Items from a data source
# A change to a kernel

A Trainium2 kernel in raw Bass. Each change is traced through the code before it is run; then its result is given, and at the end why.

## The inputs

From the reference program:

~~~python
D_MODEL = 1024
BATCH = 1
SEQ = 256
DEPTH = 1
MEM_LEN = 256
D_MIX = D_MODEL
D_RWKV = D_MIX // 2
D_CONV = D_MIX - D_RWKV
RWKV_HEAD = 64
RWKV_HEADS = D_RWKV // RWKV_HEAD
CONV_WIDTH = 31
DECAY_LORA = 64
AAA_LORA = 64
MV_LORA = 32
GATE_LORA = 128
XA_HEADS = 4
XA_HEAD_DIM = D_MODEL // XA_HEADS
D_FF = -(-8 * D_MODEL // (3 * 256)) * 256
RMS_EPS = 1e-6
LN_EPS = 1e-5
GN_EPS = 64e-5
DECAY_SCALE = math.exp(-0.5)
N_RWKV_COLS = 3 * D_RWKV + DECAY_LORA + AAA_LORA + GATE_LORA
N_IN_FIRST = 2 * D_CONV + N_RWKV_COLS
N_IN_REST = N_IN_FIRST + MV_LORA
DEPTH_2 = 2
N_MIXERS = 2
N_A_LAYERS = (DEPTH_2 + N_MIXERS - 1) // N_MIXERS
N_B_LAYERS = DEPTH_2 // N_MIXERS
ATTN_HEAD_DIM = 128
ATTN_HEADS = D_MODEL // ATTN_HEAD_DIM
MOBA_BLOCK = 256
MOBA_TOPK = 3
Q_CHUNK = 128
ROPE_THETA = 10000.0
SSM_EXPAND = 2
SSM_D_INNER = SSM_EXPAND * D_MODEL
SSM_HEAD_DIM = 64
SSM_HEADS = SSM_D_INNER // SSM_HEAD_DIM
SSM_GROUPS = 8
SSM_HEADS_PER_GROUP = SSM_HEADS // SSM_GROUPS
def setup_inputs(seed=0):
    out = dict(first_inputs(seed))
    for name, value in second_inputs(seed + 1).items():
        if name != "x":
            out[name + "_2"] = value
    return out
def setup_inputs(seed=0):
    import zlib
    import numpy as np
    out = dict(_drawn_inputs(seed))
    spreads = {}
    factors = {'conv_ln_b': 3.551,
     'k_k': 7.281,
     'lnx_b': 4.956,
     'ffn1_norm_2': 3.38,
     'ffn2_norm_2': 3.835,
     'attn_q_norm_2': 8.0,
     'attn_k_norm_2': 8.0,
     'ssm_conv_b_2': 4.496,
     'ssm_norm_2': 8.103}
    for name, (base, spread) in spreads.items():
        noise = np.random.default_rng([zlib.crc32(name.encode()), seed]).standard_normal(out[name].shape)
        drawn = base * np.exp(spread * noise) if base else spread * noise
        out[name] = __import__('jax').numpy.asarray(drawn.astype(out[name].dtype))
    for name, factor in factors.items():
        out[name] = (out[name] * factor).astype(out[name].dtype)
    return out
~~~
...
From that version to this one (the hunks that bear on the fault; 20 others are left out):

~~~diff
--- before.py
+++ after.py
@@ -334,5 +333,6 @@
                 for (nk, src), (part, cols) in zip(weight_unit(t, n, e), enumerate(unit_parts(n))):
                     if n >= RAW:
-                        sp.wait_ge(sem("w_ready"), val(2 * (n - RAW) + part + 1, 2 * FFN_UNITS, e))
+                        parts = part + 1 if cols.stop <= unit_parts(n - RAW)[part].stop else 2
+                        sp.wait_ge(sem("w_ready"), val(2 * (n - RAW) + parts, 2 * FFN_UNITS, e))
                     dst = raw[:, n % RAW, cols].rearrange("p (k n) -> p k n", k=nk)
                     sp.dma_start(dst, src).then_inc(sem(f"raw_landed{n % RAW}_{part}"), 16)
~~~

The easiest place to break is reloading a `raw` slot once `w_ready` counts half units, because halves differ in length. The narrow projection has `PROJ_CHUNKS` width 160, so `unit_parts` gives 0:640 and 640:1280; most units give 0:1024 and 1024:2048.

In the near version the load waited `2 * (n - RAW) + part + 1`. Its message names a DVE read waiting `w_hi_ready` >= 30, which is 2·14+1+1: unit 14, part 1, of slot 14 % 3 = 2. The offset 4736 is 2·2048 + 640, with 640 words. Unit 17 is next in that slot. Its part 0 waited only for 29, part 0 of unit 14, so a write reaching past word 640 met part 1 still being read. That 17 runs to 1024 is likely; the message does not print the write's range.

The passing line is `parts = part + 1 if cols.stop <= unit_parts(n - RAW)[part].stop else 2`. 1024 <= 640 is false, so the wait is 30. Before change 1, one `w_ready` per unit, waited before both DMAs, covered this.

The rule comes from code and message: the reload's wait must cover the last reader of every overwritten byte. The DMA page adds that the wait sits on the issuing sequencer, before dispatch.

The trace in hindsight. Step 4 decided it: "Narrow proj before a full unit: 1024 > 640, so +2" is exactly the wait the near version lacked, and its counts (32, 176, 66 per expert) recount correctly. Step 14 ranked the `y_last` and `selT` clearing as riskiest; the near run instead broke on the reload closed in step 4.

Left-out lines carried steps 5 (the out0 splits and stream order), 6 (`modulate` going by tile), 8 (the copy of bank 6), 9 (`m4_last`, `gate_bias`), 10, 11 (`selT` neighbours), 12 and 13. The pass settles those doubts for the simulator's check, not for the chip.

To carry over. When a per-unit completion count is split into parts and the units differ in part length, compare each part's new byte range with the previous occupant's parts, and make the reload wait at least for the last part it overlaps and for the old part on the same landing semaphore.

* **About this exercise**: Above are records; repeat only the lines starting at the line with "MOBA_TOPK = 3" and ending at the line with "for name, (base, spread)", exactly as they appear, both included.

* **Task response**:
MOBA_TOPK = 3
Q_CHUNK = 128
ROPE_THETA = 10000.0
SSM_EXPAND = 2
SSM_D_INNER = SSM_EXPAND * D_MODEL
SSM_HEAD_DIM = 64
SSM_HEADS = SSM_D_INNER // SSM_HEAD_DIM
SSM_GROUPS = 8
SSM_HEADS_PER_GROUP = SSM_HEADS // SSM_GROUPS
def setup_inputs(seed=0):
    out = dict(first_inputs(seed))
    for name, value in second_inputs(seed + 1).items():
        if name != "x":
            out[name + "_2"] = value
    return out
def setup_inputs(seed=0):
    import zlib
    import numpy as np
    out = dict(_drawn_inputs(seed))
    spreads = {}
    factors = {'conv_ln_b': 3.551,
     'k_k': 7.281,
     'lnx_b': 4.956,
     'ffn1_norm_2': 3.38,
     'ffn2_norm_2': 3.835,
     'attn_q_norm_2': 8.0,
     'attn_k_norm_2': 8.0,
     'ssm_conv_b_2': 4.496,
     'ssm_norm_2': 8.103}
    for name, (base, spread) in spreads.items():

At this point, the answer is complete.